- **Dataset excerpts**
━━━━━━━━
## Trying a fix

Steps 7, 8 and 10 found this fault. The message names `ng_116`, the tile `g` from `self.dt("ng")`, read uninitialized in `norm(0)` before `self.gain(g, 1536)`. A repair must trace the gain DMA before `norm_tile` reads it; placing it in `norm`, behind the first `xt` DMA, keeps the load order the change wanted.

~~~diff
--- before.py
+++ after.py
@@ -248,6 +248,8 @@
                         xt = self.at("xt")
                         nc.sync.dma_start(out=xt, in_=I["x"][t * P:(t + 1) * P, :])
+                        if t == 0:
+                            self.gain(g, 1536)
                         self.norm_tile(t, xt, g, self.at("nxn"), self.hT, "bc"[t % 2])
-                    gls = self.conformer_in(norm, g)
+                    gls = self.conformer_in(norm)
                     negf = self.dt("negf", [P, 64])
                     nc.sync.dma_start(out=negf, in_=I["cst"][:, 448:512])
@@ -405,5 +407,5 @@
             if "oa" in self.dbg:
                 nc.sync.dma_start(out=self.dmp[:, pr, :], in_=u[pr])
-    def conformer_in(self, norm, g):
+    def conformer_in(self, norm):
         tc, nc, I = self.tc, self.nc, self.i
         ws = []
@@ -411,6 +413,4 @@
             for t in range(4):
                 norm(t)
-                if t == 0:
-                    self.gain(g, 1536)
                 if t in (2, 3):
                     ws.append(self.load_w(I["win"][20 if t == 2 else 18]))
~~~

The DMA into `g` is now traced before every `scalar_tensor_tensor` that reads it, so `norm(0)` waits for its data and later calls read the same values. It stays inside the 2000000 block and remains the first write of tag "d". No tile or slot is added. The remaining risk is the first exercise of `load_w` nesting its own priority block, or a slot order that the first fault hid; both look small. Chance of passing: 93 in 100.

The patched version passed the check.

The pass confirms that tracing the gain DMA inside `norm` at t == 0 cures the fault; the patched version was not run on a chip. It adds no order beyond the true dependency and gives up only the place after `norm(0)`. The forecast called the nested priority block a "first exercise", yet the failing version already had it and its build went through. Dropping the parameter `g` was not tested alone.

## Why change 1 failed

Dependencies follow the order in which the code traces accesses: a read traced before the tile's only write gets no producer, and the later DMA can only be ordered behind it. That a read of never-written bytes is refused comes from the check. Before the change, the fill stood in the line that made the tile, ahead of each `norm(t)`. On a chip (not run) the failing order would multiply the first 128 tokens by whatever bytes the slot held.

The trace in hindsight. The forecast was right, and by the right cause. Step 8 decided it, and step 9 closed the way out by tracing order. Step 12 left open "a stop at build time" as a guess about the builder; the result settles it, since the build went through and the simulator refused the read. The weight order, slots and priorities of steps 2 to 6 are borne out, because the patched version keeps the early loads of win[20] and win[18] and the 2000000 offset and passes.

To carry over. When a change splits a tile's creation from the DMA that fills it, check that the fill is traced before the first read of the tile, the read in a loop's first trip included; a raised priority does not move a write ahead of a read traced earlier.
━━━━━━━━
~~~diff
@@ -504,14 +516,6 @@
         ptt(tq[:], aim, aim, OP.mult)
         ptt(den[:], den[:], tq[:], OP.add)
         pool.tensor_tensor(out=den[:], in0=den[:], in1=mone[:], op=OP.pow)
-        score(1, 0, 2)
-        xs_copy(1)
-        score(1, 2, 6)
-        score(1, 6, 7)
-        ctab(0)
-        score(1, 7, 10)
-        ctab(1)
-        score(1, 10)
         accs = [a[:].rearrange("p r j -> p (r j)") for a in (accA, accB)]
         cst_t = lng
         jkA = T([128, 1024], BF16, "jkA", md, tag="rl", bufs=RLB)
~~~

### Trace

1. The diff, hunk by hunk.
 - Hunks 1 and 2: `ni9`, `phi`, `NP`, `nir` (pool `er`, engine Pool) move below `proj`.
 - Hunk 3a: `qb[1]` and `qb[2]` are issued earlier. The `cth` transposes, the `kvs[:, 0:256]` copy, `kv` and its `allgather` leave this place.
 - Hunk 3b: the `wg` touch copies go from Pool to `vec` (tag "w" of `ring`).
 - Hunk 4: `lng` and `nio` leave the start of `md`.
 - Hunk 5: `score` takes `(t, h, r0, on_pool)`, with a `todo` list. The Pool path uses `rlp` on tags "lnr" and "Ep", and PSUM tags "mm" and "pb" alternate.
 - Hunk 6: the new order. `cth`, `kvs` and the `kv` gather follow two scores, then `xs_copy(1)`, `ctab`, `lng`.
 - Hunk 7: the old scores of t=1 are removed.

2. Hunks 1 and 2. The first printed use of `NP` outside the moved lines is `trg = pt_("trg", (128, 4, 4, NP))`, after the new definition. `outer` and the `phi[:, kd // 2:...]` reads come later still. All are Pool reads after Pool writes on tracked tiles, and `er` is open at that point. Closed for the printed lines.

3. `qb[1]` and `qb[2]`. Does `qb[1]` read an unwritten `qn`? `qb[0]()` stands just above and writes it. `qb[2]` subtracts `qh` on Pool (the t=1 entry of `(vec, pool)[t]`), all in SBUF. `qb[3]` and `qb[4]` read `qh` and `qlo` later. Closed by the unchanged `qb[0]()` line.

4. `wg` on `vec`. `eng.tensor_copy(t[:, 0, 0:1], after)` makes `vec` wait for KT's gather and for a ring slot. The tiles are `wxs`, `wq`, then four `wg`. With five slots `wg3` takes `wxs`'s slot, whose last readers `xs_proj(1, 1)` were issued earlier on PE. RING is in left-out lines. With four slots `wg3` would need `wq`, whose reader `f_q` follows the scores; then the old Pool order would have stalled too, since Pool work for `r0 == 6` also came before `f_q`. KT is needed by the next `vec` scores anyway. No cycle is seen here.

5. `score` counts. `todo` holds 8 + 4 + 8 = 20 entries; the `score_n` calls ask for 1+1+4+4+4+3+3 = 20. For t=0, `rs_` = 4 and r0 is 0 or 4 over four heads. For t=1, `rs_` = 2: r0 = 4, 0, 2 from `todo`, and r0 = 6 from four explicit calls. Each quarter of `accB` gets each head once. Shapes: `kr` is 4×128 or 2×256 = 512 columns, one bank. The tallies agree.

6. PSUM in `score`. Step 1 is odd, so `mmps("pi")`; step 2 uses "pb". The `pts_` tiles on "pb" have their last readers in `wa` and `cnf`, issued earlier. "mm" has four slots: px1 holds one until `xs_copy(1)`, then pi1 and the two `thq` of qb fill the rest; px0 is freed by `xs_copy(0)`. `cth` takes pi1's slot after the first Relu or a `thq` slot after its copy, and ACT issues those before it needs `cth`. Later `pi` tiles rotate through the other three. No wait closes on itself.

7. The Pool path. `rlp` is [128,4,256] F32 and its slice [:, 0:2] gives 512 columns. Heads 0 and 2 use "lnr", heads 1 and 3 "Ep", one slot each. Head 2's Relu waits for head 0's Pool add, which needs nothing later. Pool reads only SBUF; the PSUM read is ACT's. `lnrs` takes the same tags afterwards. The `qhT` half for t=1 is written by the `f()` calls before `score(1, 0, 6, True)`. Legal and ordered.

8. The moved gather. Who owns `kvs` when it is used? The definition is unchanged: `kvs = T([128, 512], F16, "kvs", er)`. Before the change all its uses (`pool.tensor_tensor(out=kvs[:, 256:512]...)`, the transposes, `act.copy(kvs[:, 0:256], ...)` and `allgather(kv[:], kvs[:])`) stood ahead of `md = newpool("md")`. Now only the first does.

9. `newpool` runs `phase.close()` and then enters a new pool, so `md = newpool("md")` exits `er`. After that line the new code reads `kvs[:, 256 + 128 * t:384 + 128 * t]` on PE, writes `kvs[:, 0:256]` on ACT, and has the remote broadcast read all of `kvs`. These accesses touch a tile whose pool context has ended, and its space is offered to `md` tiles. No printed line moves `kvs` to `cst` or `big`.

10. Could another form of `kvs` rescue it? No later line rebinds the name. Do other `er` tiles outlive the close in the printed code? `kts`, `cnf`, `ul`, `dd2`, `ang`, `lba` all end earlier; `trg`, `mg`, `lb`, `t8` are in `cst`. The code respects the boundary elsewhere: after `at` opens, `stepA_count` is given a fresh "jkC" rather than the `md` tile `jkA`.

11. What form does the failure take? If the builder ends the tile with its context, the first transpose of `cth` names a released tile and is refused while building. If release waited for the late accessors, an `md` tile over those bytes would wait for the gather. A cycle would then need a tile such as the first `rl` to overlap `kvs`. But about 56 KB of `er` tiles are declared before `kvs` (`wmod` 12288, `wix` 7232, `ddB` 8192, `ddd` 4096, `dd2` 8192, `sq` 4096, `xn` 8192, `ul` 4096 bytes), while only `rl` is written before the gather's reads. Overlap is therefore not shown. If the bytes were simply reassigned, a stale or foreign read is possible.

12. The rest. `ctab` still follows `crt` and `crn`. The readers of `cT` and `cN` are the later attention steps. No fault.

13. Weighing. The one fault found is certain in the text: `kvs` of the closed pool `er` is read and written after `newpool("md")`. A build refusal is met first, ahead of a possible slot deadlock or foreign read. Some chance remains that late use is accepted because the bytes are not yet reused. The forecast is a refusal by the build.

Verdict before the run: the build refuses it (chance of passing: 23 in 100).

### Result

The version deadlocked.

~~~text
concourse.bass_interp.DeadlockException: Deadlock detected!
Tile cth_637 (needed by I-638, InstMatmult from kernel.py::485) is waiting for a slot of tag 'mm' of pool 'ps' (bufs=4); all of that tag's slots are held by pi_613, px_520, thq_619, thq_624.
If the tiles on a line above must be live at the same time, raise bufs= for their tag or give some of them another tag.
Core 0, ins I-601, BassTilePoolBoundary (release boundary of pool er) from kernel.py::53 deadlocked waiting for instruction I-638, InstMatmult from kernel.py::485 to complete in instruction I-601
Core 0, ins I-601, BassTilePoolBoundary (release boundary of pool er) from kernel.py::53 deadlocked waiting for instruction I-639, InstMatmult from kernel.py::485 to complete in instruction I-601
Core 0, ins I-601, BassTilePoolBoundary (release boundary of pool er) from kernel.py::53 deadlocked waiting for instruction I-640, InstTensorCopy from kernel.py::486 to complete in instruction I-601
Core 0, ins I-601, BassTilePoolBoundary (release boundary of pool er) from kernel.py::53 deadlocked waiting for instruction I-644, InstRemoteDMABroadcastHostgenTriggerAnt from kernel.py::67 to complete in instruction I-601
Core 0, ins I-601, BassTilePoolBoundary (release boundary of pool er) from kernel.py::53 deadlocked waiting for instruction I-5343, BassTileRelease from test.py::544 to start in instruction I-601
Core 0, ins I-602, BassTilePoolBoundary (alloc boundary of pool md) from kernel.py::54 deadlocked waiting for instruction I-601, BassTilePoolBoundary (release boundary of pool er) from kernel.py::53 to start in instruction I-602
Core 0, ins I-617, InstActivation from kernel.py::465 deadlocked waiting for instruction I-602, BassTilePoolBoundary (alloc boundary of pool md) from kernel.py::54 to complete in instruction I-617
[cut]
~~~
━━━━━━━━
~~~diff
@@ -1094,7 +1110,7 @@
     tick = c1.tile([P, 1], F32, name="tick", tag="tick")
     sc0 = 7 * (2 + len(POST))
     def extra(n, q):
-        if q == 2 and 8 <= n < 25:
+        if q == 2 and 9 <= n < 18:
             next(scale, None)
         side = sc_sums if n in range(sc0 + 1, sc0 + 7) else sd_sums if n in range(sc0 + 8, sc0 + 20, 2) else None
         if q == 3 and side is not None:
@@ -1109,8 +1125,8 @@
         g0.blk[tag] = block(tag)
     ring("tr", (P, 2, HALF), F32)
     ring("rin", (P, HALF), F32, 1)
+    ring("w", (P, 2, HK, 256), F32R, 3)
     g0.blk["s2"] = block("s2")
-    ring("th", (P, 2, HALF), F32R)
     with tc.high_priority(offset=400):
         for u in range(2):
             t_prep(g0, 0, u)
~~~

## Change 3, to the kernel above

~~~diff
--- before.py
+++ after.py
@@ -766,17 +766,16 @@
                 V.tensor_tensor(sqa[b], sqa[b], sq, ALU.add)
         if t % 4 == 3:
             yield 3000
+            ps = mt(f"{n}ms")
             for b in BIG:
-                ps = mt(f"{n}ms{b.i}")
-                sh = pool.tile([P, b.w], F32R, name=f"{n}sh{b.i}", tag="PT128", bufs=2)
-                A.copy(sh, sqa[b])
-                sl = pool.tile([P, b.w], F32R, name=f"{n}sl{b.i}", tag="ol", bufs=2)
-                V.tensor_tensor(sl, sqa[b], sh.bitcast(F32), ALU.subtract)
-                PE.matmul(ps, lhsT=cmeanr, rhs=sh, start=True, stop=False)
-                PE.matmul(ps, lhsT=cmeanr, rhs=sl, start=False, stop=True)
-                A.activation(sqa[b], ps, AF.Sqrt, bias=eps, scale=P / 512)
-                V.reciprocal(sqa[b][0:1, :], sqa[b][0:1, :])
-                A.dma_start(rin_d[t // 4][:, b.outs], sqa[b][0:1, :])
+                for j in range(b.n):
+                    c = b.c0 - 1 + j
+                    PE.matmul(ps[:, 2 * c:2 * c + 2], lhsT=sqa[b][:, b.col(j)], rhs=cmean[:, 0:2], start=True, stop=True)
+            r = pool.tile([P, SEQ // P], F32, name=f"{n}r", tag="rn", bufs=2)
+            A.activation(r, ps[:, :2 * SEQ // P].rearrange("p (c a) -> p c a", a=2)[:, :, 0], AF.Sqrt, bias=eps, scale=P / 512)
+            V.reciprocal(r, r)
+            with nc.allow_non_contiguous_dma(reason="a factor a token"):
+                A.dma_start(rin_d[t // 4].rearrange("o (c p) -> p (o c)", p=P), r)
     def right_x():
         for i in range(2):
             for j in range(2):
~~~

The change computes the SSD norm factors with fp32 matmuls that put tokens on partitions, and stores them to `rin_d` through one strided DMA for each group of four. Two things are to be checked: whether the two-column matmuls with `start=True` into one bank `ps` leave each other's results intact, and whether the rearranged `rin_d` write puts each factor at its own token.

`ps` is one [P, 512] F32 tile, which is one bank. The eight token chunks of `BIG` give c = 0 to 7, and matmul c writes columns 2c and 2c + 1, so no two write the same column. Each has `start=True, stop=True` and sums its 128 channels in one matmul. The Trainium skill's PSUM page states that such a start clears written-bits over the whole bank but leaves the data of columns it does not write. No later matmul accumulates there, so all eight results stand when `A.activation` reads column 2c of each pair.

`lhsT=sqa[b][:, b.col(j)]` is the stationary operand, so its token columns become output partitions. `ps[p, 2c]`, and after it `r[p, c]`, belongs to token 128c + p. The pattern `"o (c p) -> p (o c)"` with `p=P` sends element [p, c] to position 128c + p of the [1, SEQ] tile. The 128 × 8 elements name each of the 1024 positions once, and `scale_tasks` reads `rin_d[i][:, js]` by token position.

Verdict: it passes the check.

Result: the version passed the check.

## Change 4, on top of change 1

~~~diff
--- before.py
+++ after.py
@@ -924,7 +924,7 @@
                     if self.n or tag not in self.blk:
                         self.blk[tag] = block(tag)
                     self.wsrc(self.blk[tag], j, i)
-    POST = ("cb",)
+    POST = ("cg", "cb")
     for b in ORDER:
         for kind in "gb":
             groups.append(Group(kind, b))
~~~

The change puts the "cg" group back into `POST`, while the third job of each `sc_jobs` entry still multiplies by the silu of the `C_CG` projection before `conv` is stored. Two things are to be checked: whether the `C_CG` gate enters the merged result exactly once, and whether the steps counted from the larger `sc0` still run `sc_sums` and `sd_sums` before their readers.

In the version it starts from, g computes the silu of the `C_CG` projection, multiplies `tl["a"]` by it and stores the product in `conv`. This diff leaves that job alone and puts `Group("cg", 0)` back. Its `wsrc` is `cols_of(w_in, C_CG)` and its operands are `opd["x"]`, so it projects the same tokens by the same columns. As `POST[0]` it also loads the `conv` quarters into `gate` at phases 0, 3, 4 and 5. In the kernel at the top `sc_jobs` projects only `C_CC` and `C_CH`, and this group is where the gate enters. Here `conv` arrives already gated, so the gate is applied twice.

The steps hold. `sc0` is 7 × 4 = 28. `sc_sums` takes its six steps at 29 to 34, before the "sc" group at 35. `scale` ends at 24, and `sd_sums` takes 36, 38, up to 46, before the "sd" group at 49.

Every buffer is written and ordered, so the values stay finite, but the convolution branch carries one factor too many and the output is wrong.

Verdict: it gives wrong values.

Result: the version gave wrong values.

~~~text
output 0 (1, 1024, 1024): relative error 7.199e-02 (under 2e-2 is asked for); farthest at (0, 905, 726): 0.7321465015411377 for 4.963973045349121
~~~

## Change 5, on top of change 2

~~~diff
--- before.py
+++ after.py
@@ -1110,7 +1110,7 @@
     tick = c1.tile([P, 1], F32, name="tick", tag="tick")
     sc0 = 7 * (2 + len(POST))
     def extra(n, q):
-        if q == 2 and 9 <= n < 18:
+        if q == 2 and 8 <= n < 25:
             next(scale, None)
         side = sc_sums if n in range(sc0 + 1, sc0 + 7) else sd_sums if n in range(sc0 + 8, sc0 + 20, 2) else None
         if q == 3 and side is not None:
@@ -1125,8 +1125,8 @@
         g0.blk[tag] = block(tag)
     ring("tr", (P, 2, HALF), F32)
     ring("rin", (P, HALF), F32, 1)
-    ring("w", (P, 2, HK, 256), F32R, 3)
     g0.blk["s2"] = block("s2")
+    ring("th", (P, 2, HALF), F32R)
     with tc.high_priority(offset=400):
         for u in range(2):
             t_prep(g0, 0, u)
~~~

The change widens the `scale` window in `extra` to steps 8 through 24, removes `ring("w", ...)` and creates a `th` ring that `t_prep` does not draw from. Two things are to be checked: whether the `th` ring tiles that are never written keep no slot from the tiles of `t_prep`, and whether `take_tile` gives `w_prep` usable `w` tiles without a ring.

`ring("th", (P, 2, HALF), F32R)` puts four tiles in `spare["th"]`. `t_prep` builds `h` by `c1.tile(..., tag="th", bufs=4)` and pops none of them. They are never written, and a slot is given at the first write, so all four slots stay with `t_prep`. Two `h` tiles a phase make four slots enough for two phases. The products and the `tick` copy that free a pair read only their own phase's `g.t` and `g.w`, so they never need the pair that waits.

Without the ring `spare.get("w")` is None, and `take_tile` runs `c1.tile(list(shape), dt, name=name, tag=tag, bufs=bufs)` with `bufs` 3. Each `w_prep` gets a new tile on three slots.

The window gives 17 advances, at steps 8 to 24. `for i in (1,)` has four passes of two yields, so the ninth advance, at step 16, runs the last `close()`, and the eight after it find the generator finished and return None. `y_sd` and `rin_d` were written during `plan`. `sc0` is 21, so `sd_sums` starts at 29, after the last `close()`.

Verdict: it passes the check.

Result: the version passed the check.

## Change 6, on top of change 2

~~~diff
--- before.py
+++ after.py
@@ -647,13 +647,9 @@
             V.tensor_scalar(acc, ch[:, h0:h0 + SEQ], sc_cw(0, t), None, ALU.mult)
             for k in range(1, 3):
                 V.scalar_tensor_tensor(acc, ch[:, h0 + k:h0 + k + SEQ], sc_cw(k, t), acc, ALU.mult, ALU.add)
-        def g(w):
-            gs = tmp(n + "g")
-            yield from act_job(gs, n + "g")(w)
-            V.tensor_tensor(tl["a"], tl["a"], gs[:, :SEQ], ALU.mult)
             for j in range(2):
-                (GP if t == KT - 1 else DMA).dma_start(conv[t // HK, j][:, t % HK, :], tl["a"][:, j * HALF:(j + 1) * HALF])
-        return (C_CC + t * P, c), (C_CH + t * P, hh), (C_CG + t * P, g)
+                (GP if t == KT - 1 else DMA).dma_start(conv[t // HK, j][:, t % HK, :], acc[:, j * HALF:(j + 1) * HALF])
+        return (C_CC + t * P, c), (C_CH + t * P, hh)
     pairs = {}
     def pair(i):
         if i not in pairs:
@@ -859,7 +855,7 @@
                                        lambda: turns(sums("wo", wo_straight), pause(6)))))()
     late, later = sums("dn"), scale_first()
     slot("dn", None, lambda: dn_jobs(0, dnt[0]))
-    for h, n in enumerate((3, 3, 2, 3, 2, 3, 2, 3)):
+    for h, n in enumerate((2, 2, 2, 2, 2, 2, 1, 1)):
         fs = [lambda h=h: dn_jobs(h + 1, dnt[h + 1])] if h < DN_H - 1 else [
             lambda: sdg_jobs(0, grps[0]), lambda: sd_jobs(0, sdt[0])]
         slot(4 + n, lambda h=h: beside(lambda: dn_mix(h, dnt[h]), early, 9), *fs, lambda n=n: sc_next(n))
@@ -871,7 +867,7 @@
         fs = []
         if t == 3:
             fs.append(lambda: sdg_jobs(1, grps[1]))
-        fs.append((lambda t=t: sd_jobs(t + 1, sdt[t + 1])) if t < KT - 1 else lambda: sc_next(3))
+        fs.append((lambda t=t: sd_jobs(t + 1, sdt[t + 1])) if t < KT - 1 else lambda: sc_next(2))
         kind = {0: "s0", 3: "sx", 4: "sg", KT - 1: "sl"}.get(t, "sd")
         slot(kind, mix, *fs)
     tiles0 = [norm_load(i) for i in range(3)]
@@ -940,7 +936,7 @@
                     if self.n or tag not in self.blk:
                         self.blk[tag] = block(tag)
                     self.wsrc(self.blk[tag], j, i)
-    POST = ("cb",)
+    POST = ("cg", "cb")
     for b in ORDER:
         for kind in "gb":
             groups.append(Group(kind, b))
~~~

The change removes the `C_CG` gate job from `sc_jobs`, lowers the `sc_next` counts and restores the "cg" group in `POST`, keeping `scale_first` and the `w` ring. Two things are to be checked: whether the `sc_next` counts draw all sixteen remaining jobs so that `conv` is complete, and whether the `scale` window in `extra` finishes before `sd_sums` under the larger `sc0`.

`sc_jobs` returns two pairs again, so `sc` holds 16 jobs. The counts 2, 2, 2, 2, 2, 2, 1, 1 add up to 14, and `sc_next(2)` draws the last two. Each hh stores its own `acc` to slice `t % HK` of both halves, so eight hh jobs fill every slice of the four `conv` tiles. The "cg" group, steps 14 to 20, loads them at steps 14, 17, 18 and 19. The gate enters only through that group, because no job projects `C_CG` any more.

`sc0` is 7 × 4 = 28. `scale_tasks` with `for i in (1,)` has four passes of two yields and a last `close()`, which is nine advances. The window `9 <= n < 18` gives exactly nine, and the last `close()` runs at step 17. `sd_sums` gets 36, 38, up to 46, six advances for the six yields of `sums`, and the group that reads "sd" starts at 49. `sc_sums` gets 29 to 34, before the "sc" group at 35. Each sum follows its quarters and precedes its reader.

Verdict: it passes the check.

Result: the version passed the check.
━━━━━━━━
- **WHAT THIS TASK INVOLVES**
In the entries above, please find the line with "- Hunk 6: the" and the line with "read an unwritten", then write out exactly those two lines and every line between them, and nothing more.

- **REPLY**
 - Hunk 6: the new order. `cth`, `kvs` and the `kv` gather follow two scores, then `xs_copy(1)`, `ctab`, `lng`.
 - Hunk 7: the old scores of t=1 are removed.

2. Hunks 1 and 2. The first printed use of `NP` outside the moved lines is `trg = pt_("trg", (128, 4, 4, NP))`, after the new definition. `outer` and the `phi[:, kd // 2:...]` reads come later still. All are Pool reads after Pool writes on tracked tiles, and `er` is open at that point. Closed for the printed lines.

3. `qb[1]` and `qb[2]`. Does `qb[1]` read an unwritten `qn`? `qb[0]()` stands just above and writes it. `qb[2]` subtracts `qh` on Pool (the t=1 entry of `(vec, pool)[t]`), all in SBUF. `qb[3]` and `qb[4]` read `qh` and `qlo` later. Closed by the unchanged `qb[0]()` line.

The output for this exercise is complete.